━━━ AVAILABLE RECORDS

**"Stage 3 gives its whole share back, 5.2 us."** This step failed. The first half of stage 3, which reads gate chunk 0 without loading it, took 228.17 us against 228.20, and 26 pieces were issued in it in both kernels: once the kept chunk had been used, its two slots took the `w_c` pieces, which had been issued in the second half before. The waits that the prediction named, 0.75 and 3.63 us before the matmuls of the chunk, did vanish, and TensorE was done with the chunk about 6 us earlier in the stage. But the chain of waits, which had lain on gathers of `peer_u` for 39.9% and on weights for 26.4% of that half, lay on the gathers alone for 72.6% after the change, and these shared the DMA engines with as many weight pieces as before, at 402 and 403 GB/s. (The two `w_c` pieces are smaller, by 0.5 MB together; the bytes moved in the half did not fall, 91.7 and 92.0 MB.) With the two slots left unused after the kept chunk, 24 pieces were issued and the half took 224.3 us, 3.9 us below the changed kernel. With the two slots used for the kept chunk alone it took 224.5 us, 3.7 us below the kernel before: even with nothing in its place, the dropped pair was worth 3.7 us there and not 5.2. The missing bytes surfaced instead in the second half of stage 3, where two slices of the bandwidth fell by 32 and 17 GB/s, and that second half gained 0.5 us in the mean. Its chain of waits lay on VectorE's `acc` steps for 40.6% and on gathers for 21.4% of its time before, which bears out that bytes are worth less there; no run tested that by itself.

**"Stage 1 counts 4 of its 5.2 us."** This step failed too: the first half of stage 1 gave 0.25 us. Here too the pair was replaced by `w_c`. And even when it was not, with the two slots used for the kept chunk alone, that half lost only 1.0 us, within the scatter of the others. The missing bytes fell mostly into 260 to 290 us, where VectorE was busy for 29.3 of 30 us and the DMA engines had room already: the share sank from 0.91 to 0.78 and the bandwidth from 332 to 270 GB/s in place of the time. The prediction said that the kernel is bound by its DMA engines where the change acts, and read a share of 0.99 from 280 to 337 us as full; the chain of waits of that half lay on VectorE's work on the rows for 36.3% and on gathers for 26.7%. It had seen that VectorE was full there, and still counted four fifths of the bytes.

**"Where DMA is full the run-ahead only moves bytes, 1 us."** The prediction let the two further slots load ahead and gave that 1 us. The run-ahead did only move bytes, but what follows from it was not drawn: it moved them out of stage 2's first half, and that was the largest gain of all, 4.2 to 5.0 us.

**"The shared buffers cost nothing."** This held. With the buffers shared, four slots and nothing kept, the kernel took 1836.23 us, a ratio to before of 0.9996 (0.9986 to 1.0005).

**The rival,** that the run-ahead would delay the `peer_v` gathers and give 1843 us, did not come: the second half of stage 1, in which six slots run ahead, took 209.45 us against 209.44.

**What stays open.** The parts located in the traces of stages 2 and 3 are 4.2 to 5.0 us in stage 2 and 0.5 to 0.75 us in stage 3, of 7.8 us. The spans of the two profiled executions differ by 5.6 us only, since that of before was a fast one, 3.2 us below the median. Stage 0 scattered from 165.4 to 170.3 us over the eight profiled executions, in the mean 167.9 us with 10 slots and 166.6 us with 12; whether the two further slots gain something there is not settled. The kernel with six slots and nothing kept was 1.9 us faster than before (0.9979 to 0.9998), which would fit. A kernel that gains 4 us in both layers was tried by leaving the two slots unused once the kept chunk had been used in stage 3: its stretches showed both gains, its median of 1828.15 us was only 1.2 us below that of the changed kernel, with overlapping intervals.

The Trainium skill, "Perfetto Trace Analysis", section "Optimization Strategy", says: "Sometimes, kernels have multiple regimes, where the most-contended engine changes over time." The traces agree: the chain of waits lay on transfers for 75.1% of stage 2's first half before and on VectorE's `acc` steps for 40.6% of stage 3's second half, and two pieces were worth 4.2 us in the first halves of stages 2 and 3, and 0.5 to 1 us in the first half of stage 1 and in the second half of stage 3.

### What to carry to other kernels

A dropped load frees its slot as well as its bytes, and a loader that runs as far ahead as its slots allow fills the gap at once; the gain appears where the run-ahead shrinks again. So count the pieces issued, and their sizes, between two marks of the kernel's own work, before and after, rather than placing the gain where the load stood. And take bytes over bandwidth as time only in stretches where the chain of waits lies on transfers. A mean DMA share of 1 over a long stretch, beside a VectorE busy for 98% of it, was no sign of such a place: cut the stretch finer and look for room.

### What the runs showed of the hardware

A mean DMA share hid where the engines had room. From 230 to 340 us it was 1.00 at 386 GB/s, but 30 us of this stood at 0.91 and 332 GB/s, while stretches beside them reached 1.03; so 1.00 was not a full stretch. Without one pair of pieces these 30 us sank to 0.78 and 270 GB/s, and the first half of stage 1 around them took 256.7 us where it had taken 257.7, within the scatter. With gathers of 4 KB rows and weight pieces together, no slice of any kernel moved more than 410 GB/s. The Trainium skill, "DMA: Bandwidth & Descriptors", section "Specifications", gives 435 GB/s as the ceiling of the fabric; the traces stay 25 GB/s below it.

━━━━━━

PROBLEM :: Copy out only the lines of the records above from the one with "(0.9986 to 1.0005)." through the one with "us against 209.44.", exactly as they stand, both included.

YOUR RESPONSE ::
**"The shared buffers cost nothing."** This held. With the buffers shared, four slots and nothing kept, the kernel took 1836.23 us, a ratio to before of 0.9996 (0.9986 to 1.0005).

**The rival,** that the run-ahead would delay the `peer_v` gathers and give 1843 us, did not come: the second half of stage 1, in which six slots run ahead, took 209.45 us against 209.44.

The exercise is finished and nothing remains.